• Data excerpts:
####################
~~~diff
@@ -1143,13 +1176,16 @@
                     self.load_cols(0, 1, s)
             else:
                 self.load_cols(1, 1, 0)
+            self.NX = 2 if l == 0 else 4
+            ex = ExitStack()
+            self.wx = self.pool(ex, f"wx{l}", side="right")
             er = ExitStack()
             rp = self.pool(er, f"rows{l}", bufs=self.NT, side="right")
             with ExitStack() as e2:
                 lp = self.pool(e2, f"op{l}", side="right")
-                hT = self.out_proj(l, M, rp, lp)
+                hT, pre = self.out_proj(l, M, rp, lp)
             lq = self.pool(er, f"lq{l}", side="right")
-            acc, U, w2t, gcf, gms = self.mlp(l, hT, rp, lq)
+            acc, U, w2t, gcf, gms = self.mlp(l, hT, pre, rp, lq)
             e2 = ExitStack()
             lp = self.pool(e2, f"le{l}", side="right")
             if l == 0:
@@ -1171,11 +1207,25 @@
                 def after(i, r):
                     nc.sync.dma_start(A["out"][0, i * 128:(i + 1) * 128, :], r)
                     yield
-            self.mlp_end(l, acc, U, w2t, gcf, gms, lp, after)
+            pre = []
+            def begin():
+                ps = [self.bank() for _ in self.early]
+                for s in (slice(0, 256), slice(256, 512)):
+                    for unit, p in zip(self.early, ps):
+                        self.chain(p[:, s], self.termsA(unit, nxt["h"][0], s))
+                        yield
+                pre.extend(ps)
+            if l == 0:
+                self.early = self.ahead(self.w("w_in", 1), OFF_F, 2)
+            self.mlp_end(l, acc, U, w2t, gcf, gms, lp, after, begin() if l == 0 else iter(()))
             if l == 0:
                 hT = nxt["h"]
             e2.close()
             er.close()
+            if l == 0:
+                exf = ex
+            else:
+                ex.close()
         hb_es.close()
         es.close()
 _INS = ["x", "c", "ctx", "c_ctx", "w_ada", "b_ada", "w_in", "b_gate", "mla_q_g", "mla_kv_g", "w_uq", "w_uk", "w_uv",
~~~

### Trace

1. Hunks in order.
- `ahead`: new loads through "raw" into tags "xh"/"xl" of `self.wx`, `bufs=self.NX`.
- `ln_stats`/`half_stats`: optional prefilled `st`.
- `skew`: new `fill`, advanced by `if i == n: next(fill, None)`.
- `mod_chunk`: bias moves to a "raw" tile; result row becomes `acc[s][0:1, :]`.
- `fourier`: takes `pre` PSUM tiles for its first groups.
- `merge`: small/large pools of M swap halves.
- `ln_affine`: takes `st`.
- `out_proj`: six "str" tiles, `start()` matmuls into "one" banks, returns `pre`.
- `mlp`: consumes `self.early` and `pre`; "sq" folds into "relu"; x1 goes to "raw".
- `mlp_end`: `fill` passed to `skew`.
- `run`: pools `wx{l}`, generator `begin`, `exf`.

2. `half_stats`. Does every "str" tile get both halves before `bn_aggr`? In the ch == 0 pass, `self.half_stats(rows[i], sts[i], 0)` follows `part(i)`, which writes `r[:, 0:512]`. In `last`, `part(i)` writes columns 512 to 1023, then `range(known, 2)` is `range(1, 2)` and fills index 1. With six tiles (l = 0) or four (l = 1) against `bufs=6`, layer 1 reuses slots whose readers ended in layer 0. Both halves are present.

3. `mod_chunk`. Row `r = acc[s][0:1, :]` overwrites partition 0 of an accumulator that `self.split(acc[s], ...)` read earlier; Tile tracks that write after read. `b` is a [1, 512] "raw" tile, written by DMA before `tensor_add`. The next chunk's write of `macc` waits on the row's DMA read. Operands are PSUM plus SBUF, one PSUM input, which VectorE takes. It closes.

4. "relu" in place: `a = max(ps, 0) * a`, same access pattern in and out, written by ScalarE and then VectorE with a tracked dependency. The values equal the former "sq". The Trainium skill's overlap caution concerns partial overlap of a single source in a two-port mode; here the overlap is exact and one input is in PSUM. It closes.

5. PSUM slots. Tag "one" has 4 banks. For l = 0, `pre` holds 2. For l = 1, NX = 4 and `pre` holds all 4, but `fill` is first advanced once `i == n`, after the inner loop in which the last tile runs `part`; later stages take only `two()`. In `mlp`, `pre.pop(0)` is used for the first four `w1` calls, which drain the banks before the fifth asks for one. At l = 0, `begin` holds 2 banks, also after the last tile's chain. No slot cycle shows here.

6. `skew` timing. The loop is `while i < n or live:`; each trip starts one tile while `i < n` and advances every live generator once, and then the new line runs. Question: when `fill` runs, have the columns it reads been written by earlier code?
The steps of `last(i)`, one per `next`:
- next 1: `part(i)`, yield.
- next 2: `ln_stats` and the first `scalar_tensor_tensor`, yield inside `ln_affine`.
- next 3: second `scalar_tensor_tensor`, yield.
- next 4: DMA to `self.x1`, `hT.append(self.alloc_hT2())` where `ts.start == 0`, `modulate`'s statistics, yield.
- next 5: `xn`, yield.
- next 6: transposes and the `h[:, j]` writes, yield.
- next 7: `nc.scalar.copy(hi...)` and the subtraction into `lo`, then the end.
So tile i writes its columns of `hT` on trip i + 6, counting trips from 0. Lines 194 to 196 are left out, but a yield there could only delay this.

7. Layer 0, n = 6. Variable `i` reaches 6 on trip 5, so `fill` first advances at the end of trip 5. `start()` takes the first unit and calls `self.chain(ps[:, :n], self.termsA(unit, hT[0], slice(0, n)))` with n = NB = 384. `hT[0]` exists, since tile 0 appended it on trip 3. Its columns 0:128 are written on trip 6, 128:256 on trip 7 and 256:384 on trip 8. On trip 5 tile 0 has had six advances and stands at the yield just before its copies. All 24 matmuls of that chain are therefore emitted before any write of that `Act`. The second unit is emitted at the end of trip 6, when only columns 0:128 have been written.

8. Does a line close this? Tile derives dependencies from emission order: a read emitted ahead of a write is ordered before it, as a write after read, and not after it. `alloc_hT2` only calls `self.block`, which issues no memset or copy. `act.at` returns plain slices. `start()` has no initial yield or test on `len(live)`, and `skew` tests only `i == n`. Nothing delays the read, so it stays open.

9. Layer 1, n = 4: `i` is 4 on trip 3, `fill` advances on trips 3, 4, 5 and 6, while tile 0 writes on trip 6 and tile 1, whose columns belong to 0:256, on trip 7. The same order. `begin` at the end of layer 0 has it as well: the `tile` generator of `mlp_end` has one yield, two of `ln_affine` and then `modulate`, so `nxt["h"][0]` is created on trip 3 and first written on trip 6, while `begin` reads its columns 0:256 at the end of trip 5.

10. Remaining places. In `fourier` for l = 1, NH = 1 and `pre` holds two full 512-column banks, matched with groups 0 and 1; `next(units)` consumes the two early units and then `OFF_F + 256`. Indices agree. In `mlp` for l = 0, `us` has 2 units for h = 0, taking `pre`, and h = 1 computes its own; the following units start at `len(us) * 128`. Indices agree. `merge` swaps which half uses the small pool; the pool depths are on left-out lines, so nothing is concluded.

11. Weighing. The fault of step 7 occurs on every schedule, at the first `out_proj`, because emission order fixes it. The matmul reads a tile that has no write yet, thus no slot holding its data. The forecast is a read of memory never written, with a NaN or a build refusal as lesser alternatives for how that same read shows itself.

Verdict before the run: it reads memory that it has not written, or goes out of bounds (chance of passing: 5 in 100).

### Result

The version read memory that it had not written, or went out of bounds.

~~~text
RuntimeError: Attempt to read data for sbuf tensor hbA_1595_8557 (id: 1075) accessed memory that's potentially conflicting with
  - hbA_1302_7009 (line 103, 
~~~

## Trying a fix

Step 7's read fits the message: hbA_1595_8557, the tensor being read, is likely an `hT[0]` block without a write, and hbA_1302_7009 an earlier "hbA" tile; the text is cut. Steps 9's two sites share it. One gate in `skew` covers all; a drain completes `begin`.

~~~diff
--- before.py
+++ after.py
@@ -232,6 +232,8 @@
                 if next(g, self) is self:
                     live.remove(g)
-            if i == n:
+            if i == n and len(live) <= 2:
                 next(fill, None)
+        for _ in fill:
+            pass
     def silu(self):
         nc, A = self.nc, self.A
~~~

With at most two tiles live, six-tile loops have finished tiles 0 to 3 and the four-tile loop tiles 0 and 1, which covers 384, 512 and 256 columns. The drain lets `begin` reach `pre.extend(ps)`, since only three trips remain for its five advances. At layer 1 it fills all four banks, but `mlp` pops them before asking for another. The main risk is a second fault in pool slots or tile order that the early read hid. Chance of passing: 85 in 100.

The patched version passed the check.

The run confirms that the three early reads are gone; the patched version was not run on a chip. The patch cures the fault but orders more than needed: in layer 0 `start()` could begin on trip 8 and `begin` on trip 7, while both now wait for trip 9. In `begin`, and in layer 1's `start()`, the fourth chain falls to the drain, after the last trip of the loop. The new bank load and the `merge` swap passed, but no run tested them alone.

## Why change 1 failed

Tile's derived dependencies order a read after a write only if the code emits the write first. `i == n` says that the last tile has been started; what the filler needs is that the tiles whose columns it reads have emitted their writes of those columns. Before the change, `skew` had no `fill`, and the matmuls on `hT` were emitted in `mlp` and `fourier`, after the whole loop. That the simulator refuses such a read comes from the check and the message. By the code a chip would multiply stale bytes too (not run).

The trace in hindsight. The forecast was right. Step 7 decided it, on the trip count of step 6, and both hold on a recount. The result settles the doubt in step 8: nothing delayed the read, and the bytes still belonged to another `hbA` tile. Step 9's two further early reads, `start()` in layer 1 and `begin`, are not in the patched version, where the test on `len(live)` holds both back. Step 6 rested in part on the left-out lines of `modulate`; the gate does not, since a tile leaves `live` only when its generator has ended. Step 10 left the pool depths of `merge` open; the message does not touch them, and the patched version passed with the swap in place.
####################
• Task: If a line in the data above holds the string "bounds", copy it.

• Response to the exercise:
Verdict before the run: it reads memory that it has not written, or goes out of bounds (chance of passing: 5 in 100).
The version read memory that it had not written, or went out of bounds.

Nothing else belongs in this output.